Records —
*** Begin section ***
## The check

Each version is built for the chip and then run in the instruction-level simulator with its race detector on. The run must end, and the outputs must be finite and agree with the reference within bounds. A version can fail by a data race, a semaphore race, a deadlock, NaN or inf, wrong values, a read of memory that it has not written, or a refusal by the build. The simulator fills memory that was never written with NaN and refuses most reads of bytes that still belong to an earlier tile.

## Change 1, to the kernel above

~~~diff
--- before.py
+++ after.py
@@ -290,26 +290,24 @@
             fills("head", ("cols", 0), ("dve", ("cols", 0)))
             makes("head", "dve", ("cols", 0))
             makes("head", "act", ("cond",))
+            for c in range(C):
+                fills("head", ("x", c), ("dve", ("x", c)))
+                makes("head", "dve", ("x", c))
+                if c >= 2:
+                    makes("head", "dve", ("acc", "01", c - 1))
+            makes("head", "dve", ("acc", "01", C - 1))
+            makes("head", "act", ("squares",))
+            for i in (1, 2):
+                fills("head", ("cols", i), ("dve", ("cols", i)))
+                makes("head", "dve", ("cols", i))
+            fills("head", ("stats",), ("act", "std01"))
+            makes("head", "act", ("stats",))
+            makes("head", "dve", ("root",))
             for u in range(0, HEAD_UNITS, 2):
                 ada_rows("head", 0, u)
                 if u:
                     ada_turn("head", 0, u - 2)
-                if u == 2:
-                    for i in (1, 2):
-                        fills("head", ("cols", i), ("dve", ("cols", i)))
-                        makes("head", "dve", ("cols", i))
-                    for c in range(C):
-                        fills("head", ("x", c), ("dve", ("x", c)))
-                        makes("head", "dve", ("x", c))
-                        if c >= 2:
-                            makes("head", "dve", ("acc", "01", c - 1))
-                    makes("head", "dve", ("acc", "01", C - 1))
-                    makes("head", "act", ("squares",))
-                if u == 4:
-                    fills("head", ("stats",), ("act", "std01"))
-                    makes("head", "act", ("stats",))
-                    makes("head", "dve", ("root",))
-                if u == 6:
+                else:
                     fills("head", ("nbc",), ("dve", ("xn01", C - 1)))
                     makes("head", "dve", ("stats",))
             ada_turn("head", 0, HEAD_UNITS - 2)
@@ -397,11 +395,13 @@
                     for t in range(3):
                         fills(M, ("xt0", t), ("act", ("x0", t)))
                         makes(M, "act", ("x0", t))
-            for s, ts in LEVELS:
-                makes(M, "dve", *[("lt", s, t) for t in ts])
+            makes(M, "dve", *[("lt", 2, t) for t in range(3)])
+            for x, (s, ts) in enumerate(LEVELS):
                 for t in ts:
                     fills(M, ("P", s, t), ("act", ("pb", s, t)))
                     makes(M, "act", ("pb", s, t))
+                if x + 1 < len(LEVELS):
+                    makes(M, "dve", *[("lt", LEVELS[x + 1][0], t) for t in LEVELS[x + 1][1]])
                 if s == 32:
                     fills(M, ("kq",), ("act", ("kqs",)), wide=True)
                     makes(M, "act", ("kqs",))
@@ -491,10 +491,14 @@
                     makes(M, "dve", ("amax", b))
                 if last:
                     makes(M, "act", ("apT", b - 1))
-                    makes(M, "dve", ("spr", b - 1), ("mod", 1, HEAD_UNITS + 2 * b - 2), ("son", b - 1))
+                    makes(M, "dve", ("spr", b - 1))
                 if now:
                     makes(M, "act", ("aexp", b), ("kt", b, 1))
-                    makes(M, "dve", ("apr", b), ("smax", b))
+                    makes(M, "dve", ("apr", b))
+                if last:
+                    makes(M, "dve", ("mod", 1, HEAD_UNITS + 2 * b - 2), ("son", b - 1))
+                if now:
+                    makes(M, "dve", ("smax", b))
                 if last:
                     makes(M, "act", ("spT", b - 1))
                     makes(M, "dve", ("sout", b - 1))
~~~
*** End section ***
Brief — Output the records above exactly as written.

Result of the exercise —
## The check

Each version is built for the chip and then run in the instruction-level simulator with its race detector on. The run must end, and the outputs must be finite and agree with the reference within bounds. A version can fail by a data race, a semaphore race, a deadlock, NaN or inf, wrong values, a read of memory that it has not written, or a refusal by the build. The simulator fills memory that was never written with NaN and refuses most reads of bytes that still belong to an earlier tile.

## Change 1, to the kernel above

~~~diff
--- before.py
+++ after.py
@@ -290,26 +290,24 @@
             fills("head", ("cols", 0), ("dve", ("cols", 0)))
             makes("head", "dve", ("cols", 0))
             makes("head", "act", ("cond",))
+            for c in range(C):
+                fills("head", ("x", c), ("dve", ("x", c)))
+                makes("head", "dve", ("x", c))
+                if c >= 2:
+                    makes("head", "dve", ("acc", "01", c - 1))
+            makes("head", "dve", ("acc", "01", C - 1))
+            makes("head", "act", ("squares",))
+            for i in (1, 2):
+                fills("head", ("cols", i), ("dve", ("cols", i)))
+                makes("head", "dve", ("cols", i))
+            fills("head", ("stats",), ("act", "std01"))
+            makes("head", "act", ("stats",))
+            makes("head", "dve", ("root",))
             for u in range(0, HEAD_UNITS, 2):
                 ada_rows("head", 0, u)
                 if u:
                     ada_turn("head", 0, u - 2)
-                if u == 2:
-                    for i in (1, 2):
-                        fills("head", ("cols", i), ("dve", ("cols", i)))
-                        makes("head", "dve", ("cols", i))
-                    for c in range(C):
-                        fills("head", ("x", c), ("dve", ("x", c)))
-                        makes("head", "dve", ("x", c))
-                        if c >= 2:
-                            makes("head", "dve", ("acc", "01", c - 1))
-                    makes("head", "dve", ("acc", "01", C - 1))
-                    makes("head", "act", ("squares",))
-                if u == 4:
-                    fills("head", ("stats",), ("act", "std01"))
-                    makes("head", "act", ("stats",))
-                    makes("head", "dve", ("root",))
-                if u == 6:
+                else:
                     fills("head", ("nbc",), ("dve", ("xn01", C - 1)))
                     makes("head", "dve", ("stats",))
             ada_turn("head", 0, HEAD_UNITS - 2)
@@ -397,11 +395,13 @@
                     for t in range(3):
                         fills(M, ("xt0", t), ("act", ("x0", t)))
                         makes(M, "act", ("x0", t))
-            for s, ts in LEVELS:
-                makes(M, "dve", *[("lt", s, t) for t in ts])
+            makes(M, "dve", *[("lt", 2, t) for t in range(3)])
+            for x, (s, ts) in enumerate(LEVELS):
                 for t in ts:
                     fills(M, ("P", s, t), ("act", ("pb", s, t)))
                     makes(M, "act", ("pb", s, t))
+                if x + 1 < len(LEVELS):
+                    makes(M, "dve", *[("lt", LEVELS[x + 1][0], t) for t in LEVELS[x + 1][1]])
                 if s == 32:
                     fills(M, ("kq",), ("act", ("kqs",)), wide=True)
                     makes(M, "act", ("kqs",))
@@ -491,10 +491,14 @@
                     makes(M, "dve", ("amax", b))
                 if last:
                     makes(M, "act", ("apT", b - 1))
-                    makes(M, "dve", ("spr", b - 1), ("mod", 1, HEAD_UNITS + 2 * b - 2), ("son", b - 1))
+                    makes(M, "dve", ("spr", b - 1))
                 if now:
                     makes(M, "act", ("aexp", b), ("kt", b, 1))
-                    makes(M, "dve", ("apr", b), ("smax", b))
+                    makes(M, "dve", ("apr", b))
+                if last:
+                    makes(M, "dve", ("mod", 1, HEAD_UNITS + 2 * b - 2), ("son", b - 1))
+                if now:
+                    makes(M, "dve", ("smax", b))
                 if last:
                     makes(M, "act", ("spT", b - 1))
                     makes(M, "dve", ("sout", b - 1))
~~~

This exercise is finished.